| DATA SUPPLIED |

■ ■ ■ ■

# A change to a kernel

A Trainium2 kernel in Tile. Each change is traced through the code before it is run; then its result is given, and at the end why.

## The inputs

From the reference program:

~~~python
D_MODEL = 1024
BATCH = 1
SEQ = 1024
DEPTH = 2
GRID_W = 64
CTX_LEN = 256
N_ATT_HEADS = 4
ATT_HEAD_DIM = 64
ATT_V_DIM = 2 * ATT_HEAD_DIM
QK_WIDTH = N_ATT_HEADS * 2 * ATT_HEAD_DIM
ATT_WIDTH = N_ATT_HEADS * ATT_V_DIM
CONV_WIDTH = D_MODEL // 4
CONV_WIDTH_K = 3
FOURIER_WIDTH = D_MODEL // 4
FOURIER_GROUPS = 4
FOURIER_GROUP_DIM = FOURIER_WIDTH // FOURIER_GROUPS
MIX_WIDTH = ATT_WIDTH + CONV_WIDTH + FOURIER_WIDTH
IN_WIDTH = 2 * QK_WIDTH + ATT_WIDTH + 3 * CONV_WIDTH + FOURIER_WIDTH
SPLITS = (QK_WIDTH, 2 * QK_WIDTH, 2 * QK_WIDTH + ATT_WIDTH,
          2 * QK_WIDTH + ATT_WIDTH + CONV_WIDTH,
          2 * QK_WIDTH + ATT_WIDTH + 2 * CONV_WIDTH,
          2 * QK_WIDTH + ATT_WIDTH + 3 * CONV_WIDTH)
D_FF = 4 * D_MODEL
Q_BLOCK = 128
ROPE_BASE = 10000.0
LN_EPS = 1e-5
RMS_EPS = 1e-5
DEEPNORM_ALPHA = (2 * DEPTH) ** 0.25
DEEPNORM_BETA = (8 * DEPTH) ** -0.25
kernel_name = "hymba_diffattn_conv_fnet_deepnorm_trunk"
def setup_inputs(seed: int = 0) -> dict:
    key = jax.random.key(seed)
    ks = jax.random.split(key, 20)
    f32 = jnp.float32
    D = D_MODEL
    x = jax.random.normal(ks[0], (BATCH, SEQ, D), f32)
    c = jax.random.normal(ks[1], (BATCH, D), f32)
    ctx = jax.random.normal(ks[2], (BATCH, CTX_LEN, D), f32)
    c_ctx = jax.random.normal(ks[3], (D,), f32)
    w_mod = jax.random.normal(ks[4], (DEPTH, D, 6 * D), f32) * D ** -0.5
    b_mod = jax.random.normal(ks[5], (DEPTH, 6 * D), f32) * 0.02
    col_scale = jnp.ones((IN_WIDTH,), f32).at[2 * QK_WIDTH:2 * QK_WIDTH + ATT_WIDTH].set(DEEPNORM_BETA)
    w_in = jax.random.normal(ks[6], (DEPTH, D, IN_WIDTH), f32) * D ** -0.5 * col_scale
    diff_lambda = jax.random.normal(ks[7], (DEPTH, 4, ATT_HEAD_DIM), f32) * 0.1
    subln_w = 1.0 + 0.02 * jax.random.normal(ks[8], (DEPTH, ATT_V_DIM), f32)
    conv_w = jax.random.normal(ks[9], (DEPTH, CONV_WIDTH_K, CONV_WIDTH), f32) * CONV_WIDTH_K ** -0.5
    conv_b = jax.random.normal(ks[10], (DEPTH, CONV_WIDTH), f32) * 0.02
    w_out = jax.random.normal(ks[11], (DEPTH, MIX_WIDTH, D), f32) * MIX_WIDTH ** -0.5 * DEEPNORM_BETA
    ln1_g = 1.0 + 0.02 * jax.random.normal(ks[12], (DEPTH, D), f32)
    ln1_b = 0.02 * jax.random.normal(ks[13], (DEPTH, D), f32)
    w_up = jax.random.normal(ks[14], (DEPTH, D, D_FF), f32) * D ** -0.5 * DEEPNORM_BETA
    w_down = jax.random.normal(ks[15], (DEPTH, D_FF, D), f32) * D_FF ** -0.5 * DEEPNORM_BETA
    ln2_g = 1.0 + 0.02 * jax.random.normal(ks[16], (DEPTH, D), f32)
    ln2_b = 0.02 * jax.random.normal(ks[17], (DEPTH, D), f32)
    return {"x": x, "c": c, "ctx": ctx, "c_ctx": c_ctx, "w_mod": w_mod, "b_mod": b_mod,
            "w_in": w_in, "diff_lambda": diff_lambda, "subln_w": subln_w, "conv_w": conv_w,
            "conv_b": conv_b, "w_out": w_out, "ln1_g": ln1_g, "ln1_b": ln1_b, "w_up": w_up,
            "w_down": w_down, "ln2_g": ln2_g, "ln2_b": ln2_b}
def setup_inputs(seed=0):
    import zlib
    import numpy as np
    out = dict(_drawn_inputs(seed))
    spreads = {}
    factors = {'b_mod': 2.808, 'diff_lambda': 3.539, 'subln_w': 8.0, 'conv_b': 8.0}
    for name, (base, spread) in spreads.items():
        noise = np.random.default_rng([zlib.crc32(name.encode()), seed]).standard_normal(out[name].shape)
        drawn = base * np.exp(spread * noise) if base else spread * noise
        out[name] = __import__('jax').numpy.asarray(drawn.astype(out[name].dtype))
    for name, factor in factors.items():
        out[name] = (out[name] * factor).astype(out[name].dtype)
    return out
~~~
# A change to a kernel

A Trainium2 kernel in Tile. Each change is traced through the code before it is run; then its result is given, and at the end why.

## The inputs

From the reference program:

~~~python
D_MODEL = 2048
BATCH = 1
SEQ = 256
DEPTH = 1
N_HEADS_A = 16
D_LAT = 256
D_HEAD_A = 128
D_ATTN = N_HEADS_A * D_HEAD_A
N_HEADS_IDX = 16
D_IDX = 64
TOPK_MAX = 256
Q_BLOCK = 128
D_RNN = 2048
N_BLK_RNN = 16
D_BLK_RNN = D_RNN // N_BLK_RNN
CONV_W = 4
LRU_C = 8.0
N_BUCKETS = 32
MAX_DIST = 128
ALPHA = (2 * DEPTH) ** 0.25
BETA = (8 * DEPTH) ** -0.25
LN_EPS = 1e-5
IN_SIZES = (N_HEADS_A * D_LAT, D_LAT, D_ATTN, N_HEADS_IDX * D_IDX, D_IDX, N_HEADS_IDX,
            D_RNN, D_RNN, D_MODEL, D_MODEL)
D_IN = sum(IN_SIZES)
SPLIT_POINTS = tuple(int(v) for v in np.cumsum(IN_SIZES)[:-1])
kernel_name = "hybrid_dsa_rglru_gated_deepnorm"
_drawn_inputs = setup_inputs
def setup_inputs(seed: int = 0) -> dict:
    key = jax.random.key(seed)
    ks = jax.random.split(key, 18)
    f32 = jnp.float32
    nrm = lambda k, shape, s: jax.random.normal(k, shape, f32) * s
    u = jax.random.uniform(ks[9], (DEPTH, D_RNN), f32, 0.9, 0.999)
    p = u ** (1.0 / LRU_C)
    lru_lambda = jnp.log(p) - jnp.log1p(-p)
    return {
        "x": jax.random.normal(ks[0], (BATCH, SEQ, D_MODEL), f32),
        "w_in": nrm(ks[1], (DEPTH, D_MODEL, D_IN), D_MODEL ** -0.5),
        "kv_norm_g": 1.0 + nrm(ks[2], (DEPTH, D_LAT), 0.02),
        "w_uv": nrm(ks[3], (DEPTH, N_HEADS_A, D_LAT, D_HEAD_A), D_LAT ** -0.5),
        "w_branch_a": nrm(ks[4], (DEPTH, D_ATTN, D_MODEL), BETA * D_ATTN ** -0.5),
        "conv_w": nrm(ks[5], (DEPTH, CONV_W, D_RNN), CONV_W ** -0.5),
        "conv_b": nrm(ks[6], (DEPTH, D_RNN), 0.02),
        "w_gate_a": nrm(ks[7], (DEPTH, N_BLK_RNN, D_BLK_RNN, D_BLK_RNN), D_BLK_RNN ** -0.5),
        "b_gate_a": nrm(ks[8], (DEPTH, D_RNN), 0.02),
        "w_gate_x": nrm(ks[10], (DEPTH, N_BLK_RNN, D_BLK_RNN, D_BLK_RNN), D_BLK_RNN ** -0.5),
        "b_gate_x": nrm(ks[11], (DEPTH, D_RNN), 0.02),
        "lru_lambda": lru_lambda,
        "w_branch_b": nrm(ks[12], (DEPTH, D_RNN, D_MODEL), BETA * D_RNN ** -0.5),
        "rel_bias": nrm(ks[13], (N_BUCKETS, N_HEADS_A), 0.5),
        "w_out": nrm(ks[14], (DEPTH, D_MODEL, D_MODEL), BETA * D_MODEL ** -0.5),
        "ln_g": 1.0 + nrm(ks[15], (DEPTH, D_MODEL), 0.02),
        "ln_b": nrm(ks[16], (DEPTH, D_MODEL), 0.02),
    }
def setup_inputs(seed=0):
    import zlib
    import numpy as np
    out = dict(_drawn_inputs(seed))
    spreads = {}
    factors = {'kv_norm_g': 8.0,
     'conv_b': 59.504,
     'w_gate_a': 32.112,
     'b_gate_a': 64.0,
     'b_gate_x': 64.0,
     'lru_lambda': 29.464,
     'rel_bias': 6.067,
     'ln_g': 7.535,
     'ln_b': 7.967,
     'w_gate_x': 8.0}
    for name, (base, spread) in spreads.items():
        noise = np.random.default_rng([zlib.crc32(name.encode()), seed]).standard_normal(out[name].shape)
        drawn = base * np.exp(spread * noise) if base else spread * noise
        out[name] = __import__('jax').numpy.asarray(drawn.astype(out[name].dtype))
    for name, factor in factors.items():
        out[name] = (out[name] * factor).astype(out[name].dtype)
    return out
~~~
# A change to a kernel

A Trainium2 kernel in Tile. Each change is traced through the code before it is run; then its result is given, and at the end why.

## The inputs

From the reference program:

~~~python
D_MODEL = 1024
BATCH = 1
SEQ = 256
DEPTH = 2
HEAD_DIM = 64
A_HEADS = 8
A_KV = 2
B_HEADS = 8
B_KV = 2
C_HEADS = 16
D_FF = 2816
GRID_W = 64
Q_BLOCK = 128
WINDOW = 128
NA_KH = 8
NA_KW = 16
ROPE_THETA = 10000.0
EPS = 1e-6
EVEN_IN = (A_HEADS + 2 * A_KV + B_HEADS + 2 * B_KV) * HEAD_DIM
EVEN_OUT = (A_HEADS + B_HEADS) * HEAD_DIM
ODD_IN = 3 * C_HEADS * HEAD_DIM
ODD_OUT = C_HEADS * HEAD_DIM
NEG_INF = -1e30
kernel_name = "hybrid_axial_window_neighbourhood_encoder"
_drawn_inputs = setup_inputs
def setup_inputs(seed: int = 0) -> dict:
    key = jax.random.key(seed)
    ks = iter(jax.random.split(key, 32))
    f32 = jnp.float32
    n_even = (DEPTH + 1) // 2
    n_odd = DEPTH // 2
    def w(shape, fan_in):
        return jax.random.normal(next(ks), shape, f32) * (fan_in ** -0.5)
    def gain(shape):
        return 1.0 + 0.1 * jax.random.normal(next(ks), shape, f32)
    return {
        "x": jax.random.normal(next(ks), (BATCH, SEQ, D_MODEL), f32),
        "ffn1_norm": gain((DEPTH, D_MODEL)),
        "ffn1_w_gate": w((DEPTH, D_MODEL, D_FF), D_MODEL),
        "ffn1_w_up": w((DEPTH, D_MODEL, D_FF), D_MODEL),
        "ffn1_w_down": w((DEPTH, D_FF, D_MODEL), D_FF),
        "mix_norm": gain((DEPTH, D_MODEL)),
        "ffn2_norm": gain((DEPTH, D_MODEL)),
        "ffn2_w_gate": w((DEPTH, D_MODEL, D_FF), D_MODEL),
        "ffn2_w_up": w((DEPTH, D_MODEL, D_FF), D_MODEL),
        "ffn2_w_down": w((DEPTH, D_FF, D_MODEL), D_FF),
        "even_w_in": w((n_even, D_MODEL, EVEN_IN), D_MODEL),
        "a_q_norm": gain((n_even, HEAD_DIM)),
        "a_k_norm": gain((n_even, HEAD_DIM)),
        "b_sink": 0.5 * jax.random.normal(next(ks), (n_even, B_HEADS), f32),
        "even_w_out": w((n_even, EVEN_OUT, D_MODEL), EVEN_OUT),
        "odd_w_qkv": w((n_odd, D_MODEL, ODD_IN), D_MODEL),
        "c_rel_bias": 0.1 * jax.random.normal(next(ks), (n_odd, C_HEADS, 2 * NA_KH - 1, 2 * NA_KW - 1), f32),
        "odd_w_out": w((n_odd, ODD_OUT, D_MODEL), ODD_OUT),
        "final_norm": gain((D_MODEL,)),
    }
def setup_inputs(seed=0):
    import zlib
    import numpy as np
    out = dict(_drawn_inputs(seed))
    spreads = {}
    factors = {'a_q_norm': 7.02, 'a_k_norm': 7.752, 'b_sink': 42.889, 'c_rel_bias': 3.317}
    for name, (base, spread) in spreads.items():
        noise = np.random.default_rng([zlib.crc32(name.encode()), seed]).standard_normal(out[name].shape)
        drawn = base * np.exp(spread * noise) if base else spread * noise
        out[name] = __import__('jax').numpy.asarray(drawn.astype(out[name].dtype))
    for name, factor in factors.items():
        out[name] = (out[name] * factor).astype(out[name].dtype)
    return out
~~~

■ ■ ■ ■

| TASK TO CARRY OUT |
Take the entries above and copy them exactly from the first line through the line with "2 * QK_WIDTH + ATT_WIDTH + 3 * CONV_WIDTH)"; leave out every line after it.

| SOLUTION BELOW |
# A change to a kernel

A Trainium2 kernel in Tile. Each change is traced through the code before it is run; then its result is given, and at the end why.

## The inputs

From the reference program:

~~~python
D_MODEL = 1024
BATCH = 1
SEQ = 1024
DEPTH = 2
GRID_W = 64
CTX_LEN = 256
N_ATT_HEADS = 4
ATT_HEAD_DIM = 64
ATT_V_DIM = 2 * ATT_HEAD_DIM
QK_WIDTH = N_ATT_HEADS * 2 * ATT_HEAD_DIM
ATT_WIDTH = N_ATT_HEADS * ATT_V_DIM
CONV_WIDTH = D_MODEL // 4
CONV_WIDTH_K = 3
FOURIER_WIDTH = D_MODEL // 4
FOURIER_GROUPS = 4
FOURIER_GROUP_DIM = FOURIER_WIDTH // FOURIER_GROUPS
MIX_WIDTH = ATT_WIDTH + CONV_WIDTH + FOURIER_WIDTH
IN_WIDTH = 2 * QK_WIDTH + ATT_WIDTH + 3 * CONV_WIDTH + FOURIER_WIDTH
SPLITS = (QK_WIDTH, 2 * QK_WIDTH, 2 * QK_WIDTH + ATT_WIDTH,
          2 * QK_WIDTH + ATT_WIDTH + CONV_WIDTH,
          2 * QK_WIDTH + ATT_WIDTH + 2 * CONV_WIDTH,
          2 * QK_WIDTH + ATT_WIDTH + 3 * CONV_WIDTH)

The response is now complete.